### What the task asks
Find the line with "GN_EPS = HEAD_DIM * 1e-5" in the entries below. Repeat it, every following line, and the line with "decay_w0: bfloat16 [2, 2, 1024]", exactly and with nothing added.

### Dataset items
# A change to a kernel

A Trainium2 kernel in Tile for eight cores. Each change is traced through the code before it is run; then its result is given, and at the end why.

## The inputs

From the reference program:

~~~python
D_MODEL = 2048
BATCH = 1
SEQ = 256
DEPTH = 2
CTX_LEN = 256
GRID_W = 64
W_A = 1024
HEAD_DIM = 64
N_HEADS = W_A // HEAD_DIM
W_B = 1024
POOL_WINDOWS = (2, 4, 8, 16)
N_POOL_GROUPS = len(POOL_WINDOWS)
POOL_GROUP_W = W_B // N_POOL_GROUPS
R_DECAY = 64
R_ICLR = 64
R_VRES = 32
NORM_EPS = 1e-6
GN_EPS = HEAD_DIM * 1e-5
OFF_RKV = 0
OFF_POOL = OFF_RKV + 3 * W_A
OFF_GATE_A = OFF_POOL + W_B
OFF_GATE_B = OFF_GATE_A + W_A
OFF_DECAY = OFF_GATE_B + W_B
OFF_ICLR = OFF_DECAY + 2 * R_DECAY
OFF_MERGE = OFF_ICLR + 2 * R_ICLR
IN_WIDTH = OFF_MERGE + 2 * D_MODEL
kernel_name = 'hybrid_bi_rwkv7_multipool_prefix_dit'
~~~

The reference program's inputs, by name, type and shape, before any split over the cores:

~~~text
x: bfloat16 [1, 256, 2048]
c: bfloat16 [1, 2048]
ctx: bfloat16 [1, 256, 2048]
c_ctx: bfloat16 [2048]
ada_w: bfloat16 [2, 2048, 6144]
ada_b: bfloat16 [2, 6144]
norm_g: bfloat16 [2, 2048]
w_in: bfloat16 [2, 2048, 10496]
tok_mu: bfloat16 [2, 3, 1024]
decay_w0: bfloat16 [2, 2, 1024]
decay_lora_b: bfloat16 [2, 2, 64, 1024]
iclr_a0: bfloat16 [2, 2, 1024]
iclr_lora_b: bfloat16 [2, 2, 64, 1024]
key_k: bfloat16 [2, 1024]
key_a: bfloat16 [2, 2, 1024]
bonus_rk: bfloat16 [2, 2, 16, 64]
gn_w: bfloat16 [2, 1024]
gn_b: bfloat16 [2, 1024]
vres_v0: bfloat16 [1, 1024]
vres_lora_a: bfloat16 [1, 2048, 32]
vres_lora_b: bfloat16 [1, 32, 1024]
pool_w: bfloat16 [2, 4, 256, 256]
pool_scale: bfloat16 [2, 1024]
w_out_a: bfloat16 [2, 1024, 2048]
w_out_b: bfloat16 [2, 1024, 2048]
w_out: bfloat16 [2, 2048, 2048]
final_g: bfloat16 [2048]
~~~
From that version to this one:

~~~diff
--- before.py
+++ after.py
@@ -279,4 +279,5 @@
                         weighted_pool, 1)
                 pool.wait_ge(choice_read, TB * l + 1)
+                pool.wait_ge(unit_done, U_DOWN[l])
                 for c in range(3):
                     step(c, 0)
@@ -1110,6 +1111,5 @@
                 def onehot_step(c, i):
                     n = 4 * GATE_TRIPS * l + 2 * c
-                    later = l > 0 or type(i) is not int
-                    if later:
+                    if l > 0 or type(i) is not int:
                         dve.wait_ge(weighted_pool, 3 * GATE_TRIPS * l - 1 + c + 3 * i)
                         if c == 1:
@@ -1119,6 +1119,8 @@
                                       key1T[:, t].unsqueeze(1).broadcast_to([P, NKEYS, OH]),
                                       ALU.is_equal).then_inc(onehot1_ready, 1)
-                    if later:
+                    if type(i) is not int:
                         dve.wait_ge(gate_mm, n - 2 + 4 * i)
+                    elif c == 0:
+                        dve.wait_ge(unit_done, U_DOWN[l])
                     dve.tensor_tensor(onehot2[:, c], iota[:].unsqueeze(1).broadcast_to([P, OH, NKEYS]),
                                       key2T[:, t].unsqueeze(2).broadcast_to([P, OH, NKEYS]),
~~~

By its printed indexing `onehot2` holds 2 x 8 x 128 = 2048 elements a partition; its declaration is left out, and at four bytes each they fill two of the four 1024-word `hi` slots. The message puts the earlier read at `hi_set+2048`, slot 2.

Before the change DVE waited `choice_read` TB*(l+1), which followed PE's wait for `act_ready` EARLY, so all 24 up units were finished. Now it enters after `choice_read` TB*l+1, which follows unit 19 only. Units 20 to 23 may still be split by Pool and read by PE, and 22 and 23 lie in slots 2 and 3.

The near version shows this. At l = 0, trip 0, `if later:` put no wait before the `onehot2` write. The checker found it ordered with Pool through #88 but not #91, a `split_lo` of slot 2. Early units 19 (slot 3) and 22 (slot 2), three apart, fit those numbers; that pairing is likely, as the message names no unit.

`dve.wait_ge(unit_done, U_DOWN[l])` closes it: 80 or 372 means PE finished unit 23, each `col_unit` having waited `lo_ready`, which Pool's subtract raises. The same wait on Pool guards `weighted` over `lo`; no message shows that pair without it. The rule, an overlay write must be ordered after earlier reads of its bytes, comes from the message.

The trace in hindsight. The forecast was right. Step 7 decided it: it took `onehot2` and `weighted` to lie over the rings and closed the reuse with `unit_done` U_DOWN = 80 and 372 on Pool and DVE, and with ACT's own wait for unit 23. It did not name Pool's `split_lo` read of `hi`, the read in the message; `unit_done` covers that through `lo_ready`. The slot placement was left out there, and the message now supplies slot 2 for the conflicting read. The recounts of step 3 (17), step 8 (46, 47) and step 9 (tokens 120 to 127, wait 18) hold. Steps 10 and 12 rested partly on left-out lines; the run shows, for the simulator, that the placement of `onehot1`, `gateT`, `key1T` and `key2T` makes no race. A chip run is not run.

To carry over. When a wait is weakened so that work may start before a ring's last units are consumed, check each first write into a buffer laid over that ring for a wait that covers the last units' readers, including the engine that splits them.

### Task answer
GN_EPS = HEAD_DIM * 1e-5
OFF_RKV = 0
OFF_POOL = OFF_RKV + 3 * W_A
OFF_GATE_A = OFF_POOL + W_B
OFF_GATE_B = OFF_GATE_A + W_A
OFF_DECAY = OFF_GATE_B + W_B
OFF_ICLR = OFF_DECAY + 2 * R_DECAY
OFF_MERGE = OFF_ICLR + 2 * R_ICLR
IN_WIDTH = OFF_MERGE + 2 * D_MODEL
kernel_name = 'hybrid_bi_rwkv7_multipool_prefix_dit'
~~~

The reference program's inputs, by name, type and shape, before any split over the cores:

~~~text
x: bfloat16 [1, 256, 2048]
c: bfloat16 [1, 2048]
ctx: bfloat16 [1, 256, 2048]
c_ctx: bfloat16 [2048]
ada_w: bfloat16 [2, 2048, 6144]
ada_b: bfloat16 [2, 6144]
norm_g: bfloat16 [2, 2048]
w_in: bfloat16 [2, 2048, 10496]
tok_mu: bfloat16 [2, 3, 1024]
decay_w0: bfloat16 [2, 2, 1024]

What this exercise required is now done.